With the material below, print exactly the lines between the line holding "per half, bias" and the line holding "counts close it.", inclusive. Add nothing else.

Given information >>
==========
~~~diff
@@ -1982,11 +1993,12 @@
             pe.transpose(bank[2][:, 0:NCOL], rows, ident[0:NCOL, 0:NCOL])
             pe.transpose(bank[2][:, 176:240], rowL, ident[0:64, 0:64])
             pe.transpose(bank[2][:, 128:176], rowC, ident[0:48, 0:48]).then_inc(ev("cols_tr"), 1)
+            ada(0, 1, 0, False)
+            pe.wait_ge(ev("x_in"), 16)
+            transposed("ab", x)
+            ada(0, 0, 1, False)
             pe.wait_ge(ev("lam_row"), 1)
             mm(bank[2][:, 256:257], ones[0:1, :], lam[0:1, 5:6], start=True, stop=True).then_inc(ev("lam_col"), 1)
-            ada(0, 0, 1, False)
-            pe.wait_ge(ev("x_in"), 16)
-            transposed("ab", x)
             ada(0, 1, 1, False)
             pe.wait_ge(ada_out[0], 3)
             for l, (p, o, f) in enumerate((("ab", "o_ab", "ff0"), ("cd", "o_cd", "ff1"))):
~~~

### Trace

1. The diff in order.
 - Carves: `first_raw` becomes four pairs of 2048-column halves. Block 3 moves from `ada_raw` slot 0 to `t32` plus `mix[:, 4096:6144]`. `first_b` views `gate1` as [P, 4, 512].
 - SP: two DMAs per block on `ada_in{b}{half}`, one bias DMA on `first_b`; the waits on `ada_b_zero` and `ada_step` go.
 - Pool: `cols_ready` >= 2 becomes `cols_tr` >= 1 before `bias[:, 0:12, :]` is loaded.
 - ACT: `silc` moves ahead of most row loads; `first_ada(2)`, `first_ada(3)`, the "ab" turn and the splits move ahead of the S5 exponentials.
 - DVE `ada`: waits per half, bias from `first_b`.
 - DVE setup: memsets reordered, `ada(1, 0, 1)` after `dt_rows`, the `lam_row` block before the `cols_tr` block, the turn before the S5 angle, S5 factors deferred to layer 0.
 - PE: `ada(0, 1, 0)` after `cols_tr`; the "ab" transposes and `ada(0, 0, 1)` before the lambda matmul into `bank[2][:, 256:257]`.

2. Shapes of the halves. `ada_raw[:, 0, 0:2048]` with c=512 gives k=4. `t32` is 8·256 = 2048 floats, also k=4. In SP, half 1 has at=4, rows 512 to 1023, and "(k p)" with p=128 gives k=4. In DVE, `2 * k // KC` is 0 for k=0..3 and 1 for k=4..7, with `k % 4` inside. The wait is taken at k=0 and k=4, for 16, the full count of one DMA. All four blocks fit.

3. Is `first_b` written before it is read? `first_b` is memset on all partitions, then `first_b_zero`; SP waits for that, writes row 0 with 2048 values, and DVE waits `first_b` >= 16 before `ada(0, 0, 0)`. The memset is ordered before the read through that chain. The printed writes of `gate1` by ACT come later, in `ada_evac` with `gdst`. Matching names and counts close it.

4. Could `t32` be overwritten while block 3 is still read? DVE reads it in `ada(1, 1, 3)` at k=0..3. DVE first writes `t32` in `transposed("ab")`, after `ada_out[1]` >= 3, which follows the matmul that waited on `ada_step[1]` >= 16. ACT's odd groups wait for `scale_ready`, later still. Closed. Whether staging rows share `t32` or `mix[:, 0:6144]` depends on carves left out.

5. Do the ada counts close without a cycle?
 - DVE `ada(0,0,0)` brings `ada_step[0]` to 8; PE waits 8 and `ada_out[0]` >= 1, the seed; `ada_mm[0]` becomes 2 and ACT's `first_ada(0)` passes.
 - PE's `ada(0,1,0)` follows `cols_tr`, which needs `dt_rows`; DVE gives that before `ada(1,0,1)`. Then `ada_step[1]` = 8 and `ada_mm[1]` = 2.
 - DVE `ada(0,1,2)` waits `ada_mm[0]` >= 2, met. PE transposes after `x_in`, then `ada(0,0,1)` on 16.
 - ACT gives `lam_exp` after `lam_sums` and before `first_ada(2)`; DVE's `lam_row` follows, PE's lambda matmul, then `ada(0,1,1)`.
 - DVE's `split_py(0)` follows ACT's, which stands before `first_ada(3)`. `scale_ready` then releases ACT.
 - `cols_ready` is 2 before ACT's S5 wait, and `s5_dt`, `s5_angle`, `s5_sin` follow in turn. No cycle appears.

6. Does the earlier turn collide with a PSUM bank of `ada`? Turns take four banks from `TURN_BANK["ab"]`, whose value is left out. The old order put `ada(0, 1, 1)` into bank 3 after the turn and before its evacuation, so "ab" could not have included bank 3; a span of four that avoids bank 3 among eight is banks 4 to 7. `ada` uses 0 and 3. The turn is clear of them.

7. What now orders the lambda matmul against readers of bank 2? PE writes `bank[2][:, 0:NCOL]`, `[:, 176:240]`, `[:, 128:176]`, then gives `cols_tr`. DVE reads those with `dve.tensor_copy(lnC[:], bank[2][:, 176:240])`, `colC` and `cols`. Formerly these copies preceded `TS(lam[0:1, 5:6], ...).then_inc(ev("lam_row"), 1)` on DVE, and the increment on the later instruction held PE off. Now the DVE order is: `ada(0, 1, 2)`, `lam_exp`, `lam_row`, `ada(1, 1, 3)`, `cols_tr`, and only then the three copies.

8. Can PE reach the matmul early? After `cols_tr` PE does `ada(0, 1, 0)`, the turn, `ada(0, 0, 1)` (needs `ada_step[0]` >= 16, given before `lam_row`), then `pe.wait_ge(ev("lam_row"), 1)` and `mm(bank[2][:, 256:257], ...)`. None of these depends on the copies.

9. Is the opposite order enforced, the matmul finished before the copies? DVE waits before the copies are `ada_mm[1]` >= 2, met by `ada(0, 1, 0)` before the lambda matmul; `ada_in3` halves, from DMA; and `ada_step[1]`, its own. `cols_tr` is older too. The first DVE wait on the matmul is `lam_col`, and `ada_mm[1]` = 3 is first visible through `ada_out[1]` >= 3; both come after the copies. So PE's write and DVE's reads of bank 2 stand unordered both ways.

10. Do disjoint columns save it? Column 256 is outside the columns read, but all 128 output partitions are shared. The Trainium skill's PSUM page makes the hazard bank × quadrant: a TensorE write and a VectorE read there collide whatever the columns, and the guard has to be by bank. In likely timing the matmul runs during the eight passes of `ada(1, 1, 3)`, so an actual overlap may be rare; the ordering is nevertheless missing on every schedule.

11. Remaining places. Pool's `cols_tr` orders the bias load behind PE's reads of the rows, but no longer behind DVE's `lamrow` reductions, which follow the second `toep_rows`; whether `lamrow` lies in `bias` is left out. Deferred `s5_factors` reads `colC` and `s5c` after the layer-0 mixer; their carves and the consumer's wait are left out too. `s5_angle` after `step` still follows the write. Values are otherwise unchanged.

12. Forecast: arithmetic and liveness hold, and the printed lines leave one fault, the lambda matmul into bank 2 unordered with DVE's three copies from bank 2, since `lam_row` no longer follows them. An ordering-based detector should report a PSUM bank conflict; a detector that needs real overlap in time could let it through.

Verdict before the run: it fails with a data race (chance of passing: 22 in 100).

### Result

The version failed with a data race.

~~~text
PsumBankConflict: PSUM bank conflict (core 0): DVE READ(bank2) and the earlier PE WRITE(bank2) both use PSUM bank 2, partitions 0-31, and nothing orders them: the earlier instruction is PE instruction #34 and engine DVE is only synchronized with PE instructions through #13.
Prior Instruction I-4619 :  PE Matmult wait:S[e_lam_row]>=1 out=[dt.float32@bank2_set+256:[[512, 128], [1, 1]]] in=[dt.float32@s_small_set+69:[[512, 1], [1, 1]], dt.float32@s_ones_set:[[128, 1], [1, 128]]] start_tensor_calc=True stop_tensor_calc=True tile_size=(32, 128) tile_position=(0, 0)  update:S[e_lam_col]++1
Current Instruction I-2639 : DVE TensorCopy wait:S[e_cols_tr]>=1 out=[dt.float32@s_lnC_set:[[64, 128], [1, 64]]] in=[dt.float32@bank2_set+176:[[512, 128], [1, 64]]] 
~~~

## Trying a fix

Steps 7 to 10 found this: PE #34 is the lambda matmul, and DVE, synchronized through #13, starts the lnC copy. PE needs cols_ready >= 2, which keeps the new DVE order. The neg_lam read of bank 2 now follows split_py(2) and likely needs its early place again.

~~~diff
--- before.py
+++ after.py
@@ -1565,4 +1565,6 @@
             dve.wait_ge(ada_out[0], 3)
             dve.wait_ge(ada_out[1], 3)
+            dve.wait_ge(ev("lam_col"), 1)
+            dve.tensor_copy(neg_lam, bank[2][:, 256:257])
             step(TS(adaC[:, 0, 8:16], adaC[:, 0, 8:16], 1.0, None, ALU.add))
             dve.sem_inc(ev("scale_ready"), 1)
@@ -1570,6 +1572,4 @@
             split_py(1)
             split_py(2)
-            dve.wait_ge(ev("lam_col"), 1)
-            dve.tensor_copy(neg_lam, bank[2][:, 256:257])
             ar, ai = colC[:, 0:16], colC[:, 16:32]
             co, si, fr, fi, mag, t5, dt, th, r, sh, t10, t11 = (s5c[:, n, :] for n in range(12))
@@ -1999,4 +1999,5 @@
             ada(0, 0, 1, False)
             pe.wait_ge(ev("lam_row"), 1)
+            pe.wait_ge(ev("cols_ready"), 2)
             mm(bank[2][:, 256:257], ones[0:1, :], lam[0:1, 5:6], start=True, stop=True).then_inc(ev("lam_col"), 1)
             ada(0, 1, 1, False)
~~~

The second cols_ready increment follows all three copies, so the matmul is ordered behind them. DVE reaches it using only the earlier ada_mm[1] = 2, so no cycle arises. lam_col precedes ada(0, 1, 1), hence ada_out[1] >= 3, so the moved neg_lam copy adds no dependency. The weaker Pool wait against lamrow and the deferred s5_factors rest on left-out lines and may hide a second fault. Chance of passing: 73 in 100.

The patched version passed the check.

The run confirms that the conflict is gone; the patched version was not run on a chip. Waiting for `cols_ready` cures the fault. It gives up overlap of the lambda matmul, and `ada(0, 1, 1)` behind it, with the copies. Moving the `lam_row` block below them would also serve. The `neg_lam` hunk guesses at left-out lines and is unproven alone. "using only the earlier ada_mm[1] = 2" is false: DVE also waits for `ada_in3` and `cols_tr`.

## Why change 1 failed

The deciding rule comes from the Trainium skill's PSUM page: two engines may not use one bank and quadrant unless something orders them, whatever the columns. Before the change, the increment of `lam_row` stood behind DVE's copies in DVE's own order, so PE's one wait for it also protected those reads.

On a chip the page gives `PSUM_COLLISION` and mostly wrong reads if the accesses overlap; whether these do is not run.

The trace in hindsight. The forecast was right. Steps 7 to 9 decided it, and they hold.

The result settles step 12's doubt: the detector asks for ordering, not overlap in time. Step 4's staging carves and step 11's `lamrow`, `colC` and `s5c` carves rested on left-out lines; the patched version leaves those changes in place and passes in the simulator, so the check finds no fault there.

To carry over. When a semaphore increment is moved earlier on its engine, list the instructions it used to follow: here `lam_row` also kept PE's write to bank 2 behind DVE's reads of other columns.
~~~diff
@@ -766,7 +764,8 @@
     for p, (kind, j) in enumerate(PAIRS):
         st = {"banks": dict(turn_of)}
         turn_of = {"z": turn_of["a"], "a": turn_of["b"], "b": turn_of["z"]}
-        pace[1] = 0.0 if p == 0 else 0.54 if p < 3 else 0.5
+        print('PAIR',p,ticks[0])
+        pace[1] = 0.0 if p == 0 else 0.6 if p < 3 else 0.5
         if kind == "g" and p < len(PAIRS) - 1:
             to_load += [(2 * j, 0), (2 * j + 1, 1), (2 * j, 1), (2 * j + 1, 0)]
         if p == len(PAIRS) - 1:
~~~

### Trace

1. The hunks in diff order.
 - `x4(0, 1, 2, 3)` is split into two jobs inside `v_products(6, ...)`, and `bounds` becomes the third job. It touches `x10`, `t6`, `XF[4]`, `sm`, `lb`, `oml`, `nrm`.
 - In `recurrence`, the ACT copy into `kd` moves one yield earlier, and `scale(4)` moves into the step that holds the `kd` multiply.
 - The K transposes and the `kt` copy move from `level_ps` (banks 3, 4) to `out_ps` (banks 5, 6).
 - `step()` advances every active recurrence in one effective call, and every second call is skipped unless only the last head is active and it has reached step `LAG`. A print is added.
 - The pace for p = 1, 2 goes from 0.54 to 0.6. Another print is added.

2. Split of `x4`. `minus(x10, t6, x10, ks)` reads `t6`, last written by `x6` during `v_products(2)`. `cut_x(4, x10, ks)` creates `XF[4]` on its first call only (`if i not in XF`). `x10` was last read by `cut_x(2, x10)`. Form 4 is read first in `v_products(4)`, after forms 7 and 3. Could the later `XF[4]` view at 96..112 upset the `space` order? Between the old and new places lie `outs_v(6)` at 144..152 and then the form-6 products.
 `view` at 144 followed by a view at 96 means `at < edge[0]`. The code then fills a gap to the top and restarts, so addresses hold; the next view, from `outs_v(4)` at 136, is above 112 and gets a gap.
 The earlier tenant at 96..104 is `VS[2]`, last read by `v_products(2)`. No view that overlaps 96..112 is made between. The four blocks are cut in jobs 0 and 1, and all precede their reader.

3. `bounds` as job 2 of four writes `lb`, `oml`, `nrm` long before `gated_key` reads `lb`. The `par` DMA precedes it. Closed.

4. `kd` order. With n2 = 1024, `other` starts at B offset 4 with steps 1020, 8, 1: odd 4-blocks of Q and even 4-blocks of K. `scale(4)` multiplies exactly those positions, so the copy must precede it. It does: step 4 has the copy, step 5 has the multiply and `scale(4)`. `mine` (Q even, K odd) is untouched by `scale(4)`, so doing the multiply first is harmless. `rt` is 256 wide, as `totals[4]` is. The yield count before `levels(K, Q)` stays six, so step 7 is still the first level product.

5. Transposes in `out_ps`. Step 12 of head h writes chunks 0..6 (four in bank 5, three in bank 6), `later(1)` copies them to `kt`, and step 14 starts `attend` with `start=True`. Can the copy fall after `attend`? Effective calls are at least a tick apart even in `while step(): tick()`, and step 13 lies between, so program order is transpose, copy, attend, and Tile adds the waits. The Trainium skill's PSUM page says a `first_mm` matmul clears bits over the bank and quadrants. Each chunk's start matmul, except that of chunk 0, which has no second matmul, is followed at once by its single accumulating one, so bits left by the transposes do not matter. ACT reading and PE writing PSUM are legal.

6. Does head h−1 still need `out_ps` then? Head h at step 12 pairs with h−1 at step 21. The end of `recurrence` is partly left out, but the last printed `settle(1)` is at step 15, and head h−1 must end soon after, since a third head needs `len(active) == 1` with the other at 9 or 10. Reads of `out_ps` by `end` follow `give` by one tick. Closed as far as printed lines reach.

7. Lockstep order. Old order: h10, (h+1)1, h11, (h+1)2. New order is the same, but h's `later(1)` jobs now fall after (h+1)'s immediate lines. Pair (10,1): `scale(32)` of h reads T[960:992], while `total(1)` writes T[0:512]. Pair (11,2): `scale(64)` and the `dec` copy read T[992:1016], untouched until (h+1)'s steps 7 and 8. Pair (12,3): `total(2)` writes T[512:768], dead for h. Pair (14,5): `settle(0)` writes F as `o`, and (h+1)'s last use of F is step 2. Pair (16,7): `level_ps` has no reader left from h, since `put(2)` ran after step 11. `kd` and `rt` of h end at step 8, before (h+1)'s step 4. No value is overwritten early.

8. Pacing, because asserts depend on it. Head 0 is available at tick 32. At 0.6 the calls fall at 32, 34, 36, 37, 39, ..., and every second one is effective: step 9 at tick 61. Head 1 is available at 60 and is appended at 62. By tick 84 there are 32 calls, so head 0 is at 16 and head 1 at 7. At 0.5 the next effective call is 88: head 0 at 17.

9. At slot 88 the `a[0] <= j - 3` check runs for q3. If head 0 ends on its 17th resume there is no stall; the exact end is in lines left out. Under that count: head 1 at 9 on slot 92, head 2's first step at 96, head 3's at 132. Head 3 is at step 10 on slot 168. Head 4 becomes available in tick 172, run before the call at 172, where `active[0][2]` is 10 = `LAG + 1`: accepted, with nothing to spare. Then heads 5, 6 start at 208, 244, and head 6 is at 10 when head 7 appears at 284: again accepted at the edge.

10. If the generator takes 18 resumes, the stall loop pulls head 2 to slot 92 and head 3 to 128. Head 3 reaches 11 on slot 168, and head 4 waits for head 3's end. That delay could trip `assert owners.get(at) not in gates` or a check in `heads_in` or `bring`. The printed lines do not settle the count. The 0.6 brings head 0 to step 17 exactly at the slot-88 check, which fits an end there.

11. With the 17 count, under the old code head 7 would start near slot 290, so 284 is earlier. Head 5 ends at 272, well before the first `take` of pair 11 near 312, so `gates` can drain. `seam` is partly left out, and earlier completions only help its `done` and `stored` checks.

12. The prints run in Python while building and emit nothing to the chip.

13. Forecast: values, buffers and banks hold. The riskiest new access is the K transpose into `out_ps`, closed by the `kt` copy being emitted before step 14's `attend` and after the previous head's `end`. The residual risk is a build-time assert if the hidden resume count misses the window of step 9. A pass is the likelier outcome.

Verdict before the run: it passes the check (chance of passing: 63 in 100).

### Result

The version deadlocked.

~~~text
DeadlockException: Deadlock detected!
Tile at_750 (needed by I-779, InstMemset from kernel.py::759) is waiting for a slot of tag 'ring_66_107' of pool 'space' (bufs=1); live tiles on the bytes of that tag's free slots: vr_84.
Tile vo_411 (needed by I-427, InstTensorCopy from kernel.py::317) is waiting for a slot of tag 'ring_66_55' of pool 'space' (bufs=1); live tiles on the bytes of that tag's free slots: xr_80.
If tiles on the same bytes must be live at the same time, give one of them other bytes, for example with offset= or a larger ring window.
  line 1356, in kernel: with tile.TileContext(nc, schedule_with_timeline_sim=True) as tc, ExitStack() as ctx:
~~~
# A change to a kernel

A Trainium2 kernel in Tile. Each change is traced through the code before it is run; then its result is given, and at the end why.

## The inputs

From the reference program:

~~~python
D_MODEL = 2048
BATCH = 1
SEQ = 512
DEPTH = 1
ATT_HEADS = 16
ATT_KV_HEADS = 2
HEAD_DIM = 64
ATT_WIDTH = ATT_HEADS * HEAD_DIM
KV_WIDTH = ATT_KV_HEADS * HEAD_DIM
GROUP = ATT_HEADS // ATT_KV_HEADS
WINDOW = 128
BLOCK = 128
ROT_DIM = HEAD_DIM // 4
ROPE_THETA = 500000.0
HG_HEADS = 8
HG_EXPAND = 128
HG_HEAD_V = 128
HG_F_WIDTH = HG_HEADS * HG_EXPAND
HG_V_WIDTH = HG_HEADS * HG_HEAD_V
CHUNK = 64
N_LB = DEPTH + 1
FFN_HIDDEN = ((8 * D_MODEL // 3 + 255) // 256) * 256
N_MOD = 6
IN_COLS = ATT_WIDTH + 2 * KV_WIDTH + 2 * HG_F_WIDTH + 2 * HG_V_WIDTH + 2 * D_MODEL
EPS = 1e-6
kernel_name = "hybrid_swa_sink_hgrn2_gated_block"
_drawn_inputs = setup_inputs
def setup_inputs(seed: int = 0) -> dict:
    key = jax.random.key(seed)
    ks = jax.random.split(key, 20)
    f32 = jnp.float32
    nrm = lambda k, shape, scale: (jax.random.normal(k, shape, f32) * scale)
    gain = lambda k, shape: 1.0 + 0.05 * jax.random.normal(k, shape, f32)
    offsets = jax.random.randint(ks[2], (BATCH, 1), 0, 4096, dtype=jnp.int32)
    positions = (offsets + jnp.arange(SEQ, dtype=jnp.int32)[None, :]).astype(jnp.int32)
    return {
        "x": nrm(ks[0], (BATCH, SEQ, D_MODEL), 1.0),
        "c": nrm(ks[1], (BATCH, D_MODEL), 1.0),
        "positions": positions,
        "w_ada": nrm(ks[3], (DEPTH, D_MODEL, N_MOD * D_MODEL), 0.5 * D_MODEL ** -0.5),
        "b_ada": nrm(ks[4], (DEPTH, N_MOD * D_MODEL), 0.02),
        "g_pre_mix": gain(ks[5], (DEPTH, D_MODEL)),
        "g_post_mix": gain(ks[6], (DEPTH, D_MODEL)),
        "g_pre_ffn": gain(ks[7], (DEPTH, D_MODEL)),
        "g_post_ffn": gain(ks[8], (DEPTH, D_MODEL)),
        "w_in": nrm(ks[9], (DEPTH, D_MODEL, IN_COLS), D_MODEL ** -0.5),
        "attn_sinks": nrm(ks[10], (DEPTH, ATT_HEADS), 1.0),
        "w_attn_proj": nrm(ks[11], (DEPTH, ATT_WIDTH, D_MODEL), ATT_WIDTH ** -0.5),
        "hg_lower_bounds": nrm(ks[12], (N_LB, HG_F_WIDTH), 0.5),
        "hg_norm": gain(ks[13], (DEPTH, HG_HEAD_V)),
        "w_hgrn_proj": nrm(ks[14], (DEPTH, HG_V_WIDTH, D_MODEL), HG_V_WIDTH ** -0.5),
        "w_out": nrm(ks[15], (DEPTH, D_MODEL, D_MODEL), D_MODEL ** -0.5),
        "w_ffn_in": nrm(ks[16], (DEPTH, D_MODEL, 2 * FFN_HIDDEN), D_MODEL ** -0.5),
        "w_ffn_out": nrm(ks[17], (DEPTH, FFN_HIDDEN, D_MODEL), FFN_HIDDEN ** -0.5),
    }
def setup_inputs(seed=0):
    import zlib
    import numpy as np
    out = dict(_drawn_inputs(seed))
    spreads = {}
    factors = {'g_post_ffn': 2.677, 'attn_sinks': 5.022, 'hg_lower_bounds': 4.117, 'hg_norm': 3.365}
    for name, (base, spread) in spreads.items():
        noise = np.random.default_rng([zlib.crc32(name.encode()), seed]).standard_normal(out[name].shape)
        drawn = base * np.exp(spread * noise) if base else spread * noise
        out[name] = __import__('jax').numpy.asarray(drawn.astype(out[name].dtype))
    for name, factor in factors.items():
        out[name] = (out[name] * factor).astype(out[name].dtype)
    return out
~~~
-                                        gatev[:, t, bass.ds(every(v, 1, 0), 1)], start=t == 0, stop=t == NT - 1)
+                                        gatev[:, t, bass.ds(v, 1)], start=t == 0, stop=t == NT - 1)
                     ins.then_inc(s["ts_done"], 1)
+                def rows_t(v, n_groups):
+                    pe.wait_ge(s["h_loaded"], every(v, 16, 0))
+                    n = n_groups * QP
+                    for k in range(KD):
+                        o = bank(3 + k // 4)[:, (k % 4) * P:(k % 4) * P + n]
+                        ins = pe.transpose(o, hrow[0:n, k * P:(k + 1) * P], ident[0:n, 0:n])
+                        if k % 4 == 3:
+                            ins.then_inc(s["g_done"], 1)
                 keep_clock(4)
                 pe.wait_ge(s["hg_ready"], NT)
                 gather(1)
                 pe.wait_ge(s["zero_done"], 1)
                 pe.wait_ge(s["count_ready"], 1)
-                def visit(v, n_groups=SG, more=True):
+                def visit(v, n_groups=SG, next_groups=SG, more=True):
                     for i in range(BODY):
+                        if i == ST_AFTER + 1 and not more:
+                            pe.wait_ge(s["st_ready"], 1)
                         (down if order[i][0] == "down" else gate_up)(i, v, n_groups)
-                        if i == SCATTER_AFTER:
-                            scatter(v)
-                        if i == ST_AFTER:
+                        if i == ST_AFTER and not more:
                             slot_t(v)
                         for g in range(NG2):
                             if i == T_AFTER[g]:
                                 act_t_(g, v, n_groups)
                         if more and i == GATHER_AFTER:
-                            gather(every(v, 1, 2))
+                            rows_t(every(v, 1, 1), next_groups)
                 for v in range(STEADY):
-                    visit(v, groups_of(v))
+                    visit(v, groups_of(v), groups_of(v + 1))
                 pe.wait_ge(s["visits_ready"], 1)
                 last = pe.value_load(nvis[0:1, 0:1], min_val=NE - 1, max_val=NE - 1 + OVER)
==========
Response >>
 - DVE `ada`: waits per half, bias from `first_b`.
 - DVE setup: memsets reordered, `ada(1, 0, 1)` after `dt_rows`, the `lam_row` block before the `cols_tr` block, the turn before the S5 angle, S5 factors deferred to layer 0.
 - PE: `ada(0, 1, 0)` after `cols_tr`; the "ab" transposes and `ada(0, 0, 1)` before the lambda matmul into `bank[2][:, 256:257]`.

2. Shapes of the halves. `ada_raw[:, 0, 0:2048]` with c=512 gives k=4. `t32` is 8·256 = 2048 floats, also k=4. In SP, half 1 has at=4, rows 512 to 1023, and "(k p)" with p=128 gives k=4. In DVE, `2 * k // KC` is 0 for k=0..3 and 1 for k=4..7, with `k % 4` inside. The wait is taken at k=0 and k=4, for 16, the full count of one DMA. All four blocks fit.

3. Is `first_b` written before it is read? `first_b` is memset on all partitions, then `first_b_zero`; SP waits for that, writes row 0 with 2048 values, and DVE waits `first_b` >= 16 before `ada(0, 0, 0)`. The memset is ordered before the read through that chain. The printed writes of `gate1` by ACT come later, in `ada_evac` with `gdst`. Matching names and counts close it.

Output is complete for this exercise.